--- TO DO ---
Please retype, unchanged, each line from the top of the material below through the line where "c in range(2)]" appears.

--- DATASET EXCERPTS Enclosed Below ---

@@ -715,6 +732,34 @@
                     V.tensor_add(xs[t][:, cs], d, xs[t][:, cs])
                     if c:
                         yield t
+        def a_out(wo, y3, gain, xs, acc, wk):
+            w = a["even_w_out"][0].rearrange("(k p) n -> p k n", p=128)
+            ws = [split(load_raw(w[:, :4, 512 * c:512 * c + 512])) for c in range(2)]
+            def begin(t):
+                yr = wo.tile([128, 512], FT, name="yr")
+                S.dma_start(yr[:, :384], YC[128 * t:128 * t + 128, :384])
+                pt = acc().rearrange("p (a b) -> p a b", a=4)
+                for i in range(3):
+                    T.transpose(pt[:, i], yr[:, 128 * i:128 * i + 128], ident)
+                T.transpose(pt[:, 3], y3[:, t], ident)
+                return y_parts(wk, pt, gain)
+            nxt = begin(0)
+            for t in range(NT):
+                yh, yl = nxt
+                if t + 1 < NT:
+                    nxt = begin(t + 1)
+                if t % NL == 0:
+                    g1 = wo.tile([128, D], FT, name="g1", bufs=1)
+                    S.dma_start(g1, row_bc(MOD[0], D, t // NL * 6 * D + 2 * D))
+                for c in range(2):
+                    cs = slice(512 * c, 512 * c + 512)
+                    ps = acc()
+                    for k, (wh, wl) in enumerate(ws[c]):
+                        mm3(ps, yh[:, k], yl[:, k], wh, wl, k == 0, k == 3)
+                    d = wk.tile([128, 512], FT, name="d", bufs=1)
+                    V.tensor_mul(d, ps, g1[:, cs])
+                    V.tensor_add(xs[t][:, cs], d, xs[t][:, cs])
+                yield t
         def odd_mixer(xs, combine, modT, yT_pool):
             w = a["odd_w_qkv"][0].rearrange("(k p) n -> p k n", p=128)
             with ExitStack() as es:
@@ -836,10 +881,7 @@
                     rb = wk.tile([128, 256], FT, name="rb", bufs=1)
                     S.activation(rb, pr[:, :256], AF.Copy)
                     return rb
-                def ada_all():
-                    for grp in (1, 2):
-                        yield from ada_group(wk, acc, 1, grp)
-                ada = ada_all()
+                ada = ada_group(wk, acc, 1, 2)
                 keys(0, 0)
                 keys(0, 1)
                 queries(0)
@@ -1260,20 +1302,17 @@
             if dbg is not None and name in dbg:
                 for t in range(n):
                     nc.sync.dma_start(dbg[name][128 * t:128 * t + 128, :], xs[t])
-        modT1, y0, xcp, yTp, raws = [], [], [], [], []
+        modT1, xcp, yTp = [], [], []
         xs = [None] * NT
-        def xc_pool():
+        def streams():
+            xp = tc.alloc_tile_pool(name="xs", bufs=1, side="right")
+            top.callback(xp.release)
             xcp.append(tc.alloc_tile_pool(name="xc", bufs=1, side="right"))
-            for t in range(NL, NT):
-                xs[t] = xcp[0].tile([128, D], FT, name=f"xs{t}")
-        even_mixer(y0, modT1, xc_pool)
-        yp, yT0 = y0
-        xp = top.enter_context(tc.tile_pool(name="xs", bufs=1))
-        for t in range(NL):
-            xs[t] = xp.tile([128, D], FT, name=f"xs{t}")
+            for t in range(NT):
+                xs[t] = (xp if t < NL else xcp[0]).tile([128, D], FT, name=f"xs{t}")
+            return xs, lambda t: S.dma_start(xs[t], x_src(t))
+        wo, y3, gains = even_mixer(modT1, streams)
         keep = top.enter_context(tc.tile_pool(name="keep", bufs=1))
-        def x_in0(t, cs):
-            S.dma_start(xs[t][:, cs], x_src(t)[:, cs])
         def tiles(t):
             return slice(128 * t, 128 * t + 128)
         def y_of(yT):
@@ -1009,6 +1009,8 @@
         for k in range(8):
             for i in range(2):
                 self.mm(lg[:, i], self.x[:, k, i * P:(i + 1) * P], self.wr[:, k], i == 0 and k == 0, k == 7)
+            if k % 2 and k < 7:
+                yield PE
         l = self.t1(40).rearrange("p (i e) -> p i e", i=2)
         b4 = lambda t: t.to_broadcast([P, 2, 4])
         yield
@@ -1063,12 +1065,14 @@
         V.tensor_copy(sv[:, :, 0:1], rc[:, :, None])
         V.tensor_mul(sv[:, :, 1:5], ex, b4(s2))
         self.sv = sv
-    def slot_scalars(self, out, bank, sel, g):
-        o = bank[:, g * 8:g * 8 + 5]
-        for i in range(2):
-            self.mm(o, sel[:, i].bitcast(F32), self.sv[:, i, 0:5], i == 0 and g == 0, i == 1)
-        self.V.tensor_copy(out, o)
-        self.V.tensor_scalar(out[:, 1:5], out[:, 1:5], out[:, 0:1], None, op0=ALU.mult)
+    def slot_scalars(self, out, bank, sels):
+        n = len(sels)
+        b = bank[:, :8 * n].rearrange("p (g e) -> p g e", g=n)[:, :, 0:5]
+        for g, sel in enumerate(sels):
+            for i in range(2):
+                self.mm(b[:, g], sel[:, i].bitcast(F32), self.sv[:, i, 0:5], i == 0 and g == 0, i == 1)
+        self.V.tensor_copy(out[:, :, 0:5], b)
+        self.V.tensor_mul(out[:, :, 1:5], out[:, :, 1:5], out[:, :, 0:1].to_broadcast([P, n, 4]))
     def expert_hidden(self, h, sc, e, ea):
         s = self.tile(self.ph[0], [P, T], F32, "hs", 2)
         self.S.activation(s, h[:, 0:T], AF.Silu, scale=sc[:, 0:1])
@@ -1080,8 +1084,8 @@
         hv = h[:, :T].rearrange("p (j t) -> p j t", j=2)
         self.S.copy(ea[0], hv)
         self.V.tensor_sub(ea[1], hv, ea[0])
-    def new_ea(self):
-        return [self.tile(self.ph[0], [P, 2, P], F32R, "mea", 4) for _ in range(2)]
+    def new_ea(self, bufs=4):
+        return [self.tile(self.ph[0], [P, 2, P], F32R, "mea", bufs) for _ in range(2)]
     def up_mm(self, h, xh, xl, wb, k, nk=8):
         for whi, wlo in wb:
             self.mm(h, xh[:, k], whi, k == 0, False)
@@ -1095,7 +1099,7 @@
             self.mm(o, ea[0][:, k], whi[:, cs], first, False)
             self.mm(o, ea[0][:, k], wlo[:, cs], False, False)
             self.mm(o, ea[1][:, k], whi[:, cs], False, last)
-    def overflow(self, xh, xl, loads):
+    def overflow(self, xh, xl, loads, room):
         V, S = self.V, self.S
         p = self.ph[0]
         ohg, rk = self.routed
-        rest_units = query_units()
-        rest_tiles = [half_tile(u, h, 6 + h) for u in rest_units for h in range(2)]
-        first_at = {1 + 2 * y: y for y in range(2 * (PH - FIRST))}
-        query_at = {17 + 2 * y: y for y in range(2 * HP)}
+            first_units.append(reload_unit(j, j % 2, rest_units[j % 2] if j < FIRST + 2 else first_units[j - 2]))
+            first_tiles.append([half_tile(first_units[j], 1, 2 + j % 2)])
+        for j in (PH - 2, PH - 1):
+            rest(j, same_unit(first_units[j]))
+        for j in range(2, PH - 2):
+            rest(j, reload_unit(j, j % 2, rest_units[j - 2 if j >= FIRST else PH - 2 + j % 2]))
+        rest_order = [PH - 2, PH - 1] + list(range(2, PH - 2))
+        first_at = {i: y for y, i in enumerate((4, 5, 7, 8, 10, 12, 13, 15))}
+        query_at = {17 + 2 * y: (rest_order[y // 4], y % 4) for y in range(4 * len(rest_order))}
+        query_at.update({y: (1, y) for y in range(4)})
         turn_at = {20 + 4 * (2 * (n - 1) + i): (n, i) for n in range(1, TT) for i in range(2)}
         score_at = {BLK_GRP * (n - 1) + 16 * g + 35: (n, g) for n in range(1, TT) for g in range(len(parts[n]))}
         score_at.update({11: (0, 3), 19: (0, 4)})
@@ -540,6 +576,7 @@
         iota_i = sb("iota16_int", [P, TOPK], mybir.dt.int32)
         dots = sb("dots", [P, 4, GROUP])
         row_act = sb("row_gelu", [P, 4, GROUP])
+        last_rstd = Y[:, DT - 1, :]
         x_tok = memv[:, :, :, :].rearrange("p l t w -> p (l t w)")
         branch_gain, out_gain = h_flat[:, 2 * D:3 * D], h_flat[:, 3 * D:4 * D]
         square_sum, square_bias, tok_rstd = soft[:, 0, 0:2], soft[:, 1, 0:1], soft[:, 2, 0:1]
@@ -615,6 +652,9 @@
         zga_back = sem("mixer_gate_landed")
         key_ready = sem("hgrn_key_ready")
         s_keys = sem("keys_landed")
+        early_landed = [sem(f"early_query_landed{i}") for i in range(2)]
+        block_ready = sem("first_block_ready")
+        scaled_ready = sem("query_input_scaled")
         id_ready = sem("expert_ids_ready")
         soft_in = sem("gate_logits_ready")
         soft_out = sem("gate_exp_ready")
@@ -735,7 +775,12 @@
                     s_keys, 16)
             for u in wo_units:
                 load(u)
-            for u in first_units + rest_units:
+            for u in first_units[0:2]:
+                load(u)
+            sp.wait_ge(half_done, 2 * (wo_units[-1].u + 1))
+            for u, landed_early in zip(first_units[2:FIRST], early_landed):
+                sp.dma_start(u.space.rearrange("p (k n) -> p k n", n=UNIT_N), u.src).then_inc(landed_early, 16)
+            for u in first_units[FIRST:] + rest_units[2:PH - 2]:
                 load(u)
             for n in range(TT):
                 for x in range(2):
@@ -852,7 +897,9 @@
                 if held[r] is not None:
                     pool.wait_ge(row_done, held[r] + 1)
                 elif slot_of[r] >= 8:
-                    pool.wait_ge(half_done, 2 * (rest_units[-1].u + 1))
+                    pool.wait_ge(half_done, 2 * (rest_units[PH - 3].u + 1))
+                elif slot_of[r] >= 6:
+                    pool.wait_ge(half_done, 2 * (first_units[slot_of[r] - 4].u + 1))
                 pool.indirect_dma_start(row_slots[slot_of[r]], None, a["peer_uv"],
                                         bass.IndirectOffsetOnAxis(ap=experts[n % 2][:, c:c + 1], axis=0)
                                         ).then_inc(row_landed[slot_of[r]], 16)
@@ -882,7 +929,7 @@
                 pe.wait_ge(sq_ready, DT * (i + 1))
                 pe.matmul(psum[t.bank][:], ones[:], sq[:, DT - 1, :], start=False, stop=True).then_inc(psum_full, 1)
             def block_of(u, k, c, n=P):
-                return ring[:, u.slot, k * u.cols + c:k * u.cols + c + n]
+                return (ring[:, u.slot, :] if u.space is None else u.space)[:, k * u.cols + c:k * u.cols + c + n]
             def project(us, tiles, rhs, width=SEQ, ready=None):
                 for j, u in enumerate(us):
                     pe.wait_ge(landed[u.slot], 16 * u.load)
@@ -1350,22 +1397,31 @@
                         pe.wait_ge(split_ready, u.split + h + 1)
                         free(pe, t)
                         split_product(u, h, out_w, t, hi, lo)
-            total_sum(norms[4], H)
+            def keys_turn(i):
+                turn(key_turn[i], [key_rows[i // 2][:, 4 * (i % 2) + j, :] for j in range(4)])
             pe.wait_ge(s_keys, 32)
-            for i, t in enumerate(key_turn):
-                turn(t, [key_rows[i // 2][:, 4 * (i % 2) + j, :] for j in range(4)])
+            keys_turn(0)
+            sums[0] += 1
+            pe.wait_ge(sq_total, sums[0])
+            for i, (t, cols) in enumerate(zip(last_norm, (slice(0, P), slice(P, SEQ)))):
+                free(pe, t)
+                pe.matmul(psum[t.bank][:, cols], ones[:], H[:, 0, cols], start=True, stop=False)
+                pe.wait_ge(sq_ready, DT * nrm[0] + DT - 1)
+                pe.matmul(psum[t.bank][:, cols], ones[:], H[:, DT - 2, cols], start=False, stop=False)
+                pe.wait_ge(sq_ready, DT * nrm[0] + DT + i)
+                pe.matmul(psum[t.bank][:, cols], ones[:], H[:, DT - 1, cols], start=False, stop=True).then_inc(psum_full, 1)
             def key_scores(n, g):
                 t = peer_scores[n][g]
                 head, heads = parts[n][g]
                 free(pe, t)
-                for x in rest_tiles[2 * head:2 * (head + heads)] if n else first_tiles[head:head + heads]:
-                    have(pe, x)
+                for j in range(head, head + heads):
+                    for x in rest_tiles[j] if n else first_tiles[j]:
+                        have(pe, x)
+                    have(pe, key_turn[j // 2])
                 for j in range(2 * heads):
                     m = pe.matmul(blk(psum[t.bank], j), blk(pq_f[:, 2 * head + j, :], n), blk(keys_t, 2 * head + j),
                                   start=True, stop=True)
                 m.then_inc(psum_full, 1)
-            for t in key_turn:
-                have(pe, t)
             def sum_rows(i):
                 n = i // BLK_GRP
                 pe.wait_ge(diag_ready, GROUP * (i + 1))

--- End of Enclosed DATASET EXCERPTS ---

--- OUTPUT BELOW ---
@@ -715,6 +732,34 @@
                     V.tensor_add(xs[t][:, cs], d, xs[t][:, cs])
                     if c:
                         yield t
+        def a_out(wo, y3, gain, xs, acc, wk):
+            w = a["even_w_out"][0].rearrange("(k p) n -> p k n", p=128)
+            ws = [split(load_raw(w[:, :4, 512 * c:512 * c + 512])) for c in range(2)]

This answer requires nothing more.